Each line in the entries below that holds the string "Sigmoid" must be copied.
=== Records to use ===
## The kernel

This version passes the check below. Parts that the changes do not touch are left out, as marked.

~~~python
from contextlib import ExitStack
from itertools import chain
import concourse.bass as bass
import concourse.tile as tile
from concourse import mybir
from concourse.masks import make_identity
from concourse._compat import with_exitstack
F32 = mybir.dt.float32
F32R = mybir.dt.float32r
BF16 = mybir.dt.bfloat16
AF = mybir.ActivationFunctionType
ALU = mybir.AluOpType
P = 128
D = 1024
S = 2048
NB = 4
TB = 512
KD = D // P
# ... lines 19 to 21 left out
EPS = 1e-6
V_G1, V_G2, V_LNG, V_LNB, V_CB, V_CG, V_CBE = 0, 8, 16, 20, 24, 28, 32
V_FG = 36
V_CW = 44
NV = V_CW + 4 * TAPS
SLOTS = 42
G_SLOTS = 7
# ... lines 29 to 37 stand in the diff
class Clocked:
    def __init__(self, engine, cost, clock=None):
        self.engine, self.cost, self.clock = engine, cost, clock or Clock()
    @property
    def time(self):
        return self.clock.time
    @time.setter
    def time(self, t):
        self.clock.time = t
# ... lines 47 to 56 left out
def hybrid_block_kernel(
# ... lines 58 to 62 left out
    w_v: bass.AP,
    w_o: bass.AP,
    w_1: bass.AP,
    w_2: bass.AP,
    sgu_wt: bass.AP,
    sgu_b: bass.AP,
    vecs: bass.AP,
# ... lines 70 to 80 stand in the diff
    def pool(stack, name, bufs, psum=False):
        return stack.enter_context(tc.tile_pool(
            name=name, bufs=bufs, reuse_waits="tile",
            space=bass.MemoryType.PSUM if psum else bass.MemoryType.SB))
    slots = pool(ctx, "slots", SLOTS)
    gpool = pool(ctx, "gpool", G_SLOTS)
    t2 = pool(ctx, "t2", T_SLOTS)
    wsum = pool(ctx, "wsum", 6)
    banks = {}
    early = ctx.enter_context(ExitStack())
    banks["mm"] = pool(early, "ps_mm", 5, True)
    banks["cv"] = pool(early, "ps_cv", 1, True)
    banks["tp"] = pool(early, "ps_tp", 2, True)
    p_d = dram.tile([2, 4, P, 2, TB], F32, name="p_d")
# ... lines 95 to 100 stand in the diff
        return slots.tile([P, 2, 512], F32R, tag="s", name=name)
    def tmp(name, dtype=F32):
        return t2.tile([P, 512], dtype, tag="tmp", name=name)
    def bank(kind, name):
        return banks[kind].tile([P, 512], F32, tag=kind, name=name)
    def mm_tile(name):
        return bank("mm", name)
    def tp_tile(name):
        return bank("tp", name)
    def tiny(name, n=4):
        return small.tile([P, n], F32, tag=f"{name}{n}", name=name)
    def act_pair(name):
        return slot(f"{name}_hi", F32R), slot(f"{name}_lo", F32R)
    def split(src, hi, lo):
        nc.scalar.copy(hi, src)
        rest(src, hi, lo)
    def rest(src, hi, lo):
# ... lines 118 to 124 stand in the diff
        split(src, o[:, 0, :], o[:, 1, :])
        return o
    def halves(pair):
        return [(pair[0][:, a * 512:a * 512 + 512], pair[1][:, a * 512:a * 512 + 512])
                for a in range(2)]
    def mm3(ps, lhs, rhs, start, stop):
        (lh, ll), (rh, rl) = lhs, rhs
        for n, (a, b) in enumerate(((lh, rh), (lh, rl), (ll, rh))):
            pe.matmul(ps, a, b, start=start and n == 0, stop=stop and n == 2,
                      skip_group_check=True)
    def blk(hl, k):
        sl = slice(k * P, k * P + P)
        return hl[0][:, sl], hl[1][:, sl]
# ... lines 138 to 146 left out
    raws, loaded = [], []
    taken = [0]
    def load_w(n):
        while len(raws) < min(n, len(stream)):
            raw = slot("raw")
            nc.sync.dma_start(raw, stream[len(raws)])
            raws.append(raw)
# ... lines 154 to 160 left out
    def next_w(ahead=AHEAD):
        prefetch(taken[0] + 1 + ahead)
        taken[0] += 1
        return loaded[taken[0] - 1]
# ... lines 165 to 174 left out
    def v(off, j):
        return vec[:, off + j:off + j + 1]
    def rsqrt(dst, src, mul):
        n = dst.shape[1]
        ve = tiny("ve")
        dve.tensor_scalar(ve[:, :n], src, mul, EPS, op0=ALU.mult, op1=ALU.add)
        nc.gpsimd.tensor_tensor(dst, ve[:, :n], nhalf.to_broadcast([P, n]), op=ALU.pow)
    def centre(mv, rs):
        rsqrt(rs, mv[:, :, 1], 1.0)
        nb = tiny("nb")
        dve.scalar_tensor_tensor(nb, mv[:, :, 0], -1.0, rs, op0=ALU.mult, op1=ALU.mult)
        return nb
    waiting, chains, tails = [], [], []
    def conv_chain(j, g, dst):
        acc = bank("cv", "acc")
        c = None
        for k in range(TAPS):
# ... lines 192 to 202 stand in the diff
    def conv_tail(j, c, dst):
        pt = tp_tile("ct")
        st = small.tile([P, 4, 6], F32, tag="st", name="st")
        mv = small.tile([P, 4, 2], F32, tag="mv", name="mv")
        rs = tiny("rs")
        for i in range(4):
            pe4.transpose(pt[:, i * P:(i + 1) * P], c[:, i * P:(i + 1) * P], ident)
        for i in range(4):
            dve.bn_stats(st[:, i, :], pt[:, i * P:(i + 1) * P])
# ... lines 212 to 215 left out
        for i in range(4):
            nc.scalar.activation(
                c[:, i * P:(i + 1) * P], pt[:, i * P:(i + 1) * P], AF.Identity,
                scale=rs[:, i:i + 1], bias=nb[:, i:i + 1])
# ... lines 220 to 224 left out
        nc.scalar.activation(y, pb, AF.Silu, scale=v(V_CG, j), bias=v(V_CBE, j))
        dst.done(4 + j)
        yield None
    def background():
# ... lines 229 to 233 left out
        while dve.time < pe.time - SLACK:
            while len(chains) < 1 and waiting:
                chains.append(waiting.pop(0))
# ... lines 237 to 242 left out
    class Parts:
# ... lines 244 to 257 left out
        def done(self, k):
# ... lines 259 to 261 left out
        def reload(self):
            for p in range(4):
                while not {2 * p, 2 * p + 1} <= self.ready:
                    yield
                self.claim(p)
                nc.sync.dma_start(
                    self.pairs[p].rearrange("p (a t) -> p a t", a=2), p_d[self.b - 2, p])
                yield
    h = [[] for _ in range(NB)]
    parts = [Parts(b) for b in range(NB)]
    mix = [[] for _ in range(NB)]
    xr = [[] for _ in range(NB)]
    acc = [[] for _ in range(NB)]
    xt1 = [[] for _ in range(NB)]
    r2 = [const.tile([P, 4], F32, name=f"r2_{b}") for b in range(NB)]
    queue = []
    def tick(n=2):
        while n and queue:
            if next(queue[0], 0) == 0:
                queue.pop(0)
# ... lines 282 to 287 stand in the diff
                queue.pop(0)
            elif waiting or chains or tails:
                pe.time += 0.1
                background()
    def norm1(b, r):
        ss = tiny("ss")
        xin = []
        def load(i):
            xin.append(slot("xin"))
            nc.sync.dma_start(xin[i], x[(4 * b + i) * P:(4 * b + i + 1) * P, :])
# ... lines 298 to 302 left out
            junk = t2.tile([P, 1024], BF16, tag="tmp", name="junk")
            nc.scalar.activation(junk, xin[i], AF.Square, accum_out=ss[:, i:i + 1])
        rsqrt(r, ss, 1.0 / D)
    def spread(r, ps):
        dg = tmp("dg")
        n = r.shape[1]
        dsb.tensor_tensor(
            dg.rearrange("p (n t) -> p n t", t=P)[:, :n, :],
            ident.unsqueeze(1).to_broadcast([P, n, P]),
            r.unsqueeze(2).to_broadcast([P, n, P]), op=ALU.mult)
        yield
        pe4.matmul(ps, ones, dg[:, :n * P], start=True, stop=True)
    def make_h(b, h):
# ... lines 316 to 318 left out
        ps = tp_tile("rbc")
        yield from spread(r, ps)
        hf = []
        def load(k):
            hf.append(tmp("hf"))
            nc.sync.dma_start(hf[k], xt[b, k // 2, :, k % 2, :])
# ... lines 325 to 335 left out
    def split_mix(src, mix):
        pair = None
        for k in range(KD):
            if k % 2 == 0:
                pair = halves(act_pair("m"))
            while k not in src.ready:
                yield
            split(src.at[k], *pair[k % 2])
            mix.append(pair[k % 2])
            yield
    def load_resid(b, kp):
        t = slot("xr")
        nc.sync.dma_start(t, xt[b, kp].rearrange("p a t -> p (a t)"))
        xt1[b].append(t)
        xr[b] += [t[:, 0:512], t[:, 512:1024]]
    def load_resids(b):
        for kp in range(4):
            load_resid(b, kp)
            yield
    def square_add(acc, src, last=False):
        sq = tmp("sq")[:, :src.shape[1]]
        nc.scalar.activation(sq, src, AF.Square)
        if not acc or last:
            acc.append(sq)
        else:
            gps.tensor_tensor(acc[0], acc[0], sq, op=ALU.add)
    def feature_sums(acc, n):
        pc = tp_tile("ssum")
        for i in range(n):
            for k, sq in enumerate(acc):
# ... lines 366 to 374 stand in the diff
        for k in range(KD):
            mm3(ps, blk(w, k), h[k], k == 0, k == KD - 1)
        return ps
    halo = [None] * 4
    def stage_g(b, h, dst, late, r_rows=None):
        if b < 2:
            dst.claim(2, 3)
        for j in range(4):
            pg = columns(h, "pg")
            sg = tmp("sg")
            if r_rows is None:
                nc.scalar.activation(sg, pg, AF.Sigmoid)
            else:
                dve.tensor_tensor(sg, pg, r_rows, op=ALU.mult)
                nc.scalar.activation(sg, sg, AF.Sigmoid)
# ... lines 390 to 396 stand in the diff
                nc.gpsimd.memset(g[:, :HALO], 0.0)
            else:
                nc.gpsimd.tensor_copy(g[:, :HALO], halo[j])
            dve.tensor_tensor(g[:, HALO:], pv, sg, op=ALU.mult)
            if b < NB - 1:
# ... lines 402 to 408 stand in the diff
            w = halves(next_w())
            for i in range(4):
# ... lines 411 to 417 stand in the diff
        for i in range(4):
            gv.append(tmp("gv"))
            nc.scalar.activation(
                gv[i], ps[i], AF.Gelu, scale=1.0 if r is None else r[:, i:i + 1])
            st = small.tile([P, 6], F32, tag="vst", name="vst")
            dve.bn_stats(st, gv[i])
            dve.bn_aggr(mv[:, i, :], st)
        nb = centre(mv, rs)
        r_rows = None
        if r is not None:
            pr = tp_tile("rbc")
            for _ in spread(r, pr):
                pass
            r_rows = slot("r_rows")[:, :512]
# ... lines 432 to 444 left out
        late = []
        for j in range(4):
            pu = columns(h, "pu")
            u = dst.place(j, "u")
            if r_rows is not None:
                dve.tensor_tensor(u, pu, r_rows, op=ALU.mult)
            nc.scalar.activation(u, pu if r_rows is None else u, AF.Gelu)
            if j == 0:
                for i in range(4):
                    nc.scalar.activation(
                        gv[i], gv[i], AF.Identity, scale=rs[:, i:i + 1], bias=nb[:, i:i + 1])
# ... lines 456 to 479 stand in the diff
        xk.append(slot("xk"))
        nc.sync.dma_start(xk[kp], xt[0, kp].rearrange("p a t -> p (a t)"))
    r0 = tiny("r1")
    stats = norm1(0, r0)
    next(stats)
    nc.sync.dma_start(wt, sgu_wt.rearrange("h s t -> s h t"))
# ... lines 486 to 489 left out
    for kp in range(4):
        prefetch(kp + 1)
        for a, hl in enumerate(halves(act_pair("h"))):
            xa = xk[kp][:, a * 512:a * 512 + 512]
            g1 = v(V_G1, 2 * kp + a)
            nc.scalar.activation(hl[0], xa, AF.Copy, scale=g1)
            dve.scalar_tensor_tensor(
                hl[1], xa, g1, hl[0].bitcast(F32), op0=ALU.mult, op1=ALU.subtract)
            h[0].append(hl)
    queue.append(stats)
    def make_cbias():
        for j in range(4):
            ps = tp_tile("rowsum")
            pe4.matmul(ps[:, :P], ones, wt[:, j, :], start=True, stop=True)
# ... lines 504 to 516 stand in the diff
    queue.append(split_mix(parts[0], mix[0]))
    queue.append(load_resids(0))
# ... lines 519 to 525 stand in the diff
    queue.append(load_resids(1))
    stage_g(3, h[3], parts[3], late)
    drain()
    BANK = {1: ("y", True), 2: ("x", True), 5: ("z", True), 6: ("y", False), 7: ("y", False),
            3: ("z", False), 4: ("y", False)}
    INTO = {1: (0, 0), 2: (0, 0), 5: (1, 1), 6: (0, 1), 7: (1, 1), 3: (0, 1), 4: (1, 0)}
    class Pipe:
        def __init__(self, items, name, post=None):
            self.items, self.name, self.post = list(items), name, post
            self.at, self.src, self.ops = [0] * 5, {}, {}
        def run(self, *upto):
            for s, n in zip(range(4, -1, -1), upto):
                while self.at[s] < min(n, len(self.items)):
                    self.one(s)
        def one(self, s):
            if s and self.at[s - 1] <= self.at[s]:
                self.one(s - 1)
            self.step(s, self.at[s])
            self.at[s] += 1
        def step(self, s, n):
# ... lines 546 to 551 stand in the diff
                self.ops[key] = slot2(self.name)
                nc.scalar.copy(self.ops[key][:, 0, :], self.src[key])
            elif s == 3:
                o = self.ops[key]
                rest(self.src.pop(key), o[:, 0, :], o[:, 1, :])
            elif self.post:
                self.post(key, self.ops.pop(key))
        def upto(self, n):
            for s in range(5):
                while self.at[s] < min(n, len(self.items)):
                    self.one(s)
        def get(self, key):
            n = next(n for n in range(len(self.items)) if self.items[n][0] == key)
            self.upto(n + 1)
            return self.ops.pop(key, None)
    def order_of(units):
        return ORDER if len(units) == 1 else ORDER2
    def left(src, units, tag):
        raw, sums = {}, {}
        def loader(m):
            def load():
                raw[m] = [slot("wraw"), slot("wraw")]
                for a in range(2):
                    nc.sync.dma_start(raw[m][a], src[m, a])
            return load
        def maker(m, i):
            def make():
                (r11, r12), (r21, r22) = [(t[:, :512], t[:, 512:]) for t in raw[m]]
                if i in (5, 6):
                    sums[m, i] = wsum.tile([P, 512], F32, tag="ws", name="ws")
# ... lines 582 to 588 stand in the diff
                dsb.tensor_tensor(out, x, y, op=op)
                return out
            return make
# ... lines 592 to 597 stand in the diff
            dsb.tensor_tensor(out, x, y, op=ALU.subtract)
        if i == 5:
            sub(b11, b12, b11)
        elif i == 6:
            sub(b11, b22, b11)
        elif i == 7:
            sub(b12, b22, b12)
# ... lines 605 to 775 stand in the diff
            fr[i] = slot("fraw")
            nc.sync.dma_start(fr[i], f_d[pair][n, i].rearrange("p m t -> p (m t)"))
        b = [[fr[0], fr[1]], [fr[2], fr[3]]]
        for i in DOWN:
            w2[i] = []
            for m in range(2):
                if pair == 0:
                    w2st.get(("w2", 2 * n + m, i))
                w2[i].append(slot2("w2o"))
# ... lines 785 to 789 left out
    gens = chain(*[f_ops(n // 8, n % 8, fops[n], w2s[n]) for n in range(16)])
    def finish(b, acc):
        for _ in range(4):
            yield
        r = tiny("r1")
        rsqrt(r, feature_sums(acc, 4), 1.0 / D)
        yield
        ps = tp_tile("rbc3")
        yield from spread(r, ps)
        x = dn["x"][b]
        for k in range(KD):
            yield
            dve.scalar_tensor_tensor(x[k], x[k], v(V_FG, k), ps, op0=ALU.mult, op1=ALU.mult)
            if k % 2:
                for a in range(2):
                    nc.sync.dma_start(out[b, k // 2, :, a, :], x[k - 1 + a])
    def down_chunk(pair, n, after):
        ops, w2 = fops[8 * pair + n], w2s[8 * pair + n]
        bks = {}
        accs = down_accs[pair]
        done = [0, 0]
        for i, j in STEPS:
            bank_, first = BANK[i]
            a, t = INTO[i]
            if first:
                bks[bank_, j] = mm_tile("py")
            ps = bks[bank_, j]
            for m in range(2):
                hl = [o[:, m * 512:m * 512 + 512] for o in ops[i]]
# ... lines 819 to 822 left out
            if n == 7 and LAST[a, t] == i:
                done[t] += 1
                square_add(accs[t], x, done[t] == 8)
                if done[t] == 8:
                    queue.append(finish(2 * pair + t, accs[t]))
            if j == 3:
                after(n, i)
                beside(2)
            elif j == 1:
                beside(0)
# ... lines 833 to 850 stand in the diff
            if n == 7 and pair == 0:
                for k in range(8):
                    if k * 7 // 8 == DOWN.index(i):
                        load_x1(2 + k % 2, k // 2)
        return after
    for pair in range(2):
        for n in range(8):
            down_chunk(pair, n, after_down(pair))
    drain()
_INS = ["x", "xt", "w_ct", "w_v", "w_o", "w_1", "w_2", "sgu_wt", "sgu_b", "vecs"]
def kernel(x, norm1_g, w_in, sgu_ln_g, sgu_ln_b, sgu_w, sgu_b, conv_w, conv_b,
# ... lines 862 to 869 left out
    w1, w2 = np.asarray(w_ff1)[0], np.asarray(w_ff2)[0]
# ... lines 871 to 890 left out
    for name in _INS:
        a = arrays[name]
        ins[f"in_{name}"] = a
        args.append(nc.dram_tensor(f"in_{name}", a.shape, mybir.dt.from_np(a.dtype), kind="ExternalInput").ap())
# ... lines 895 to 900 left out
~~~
===
[Written reply]:
                nc.scalar.activation(sg, pg, AF.Sigmoid)
                nc.scalar.activation(sg, sg, AF.Sigmoid)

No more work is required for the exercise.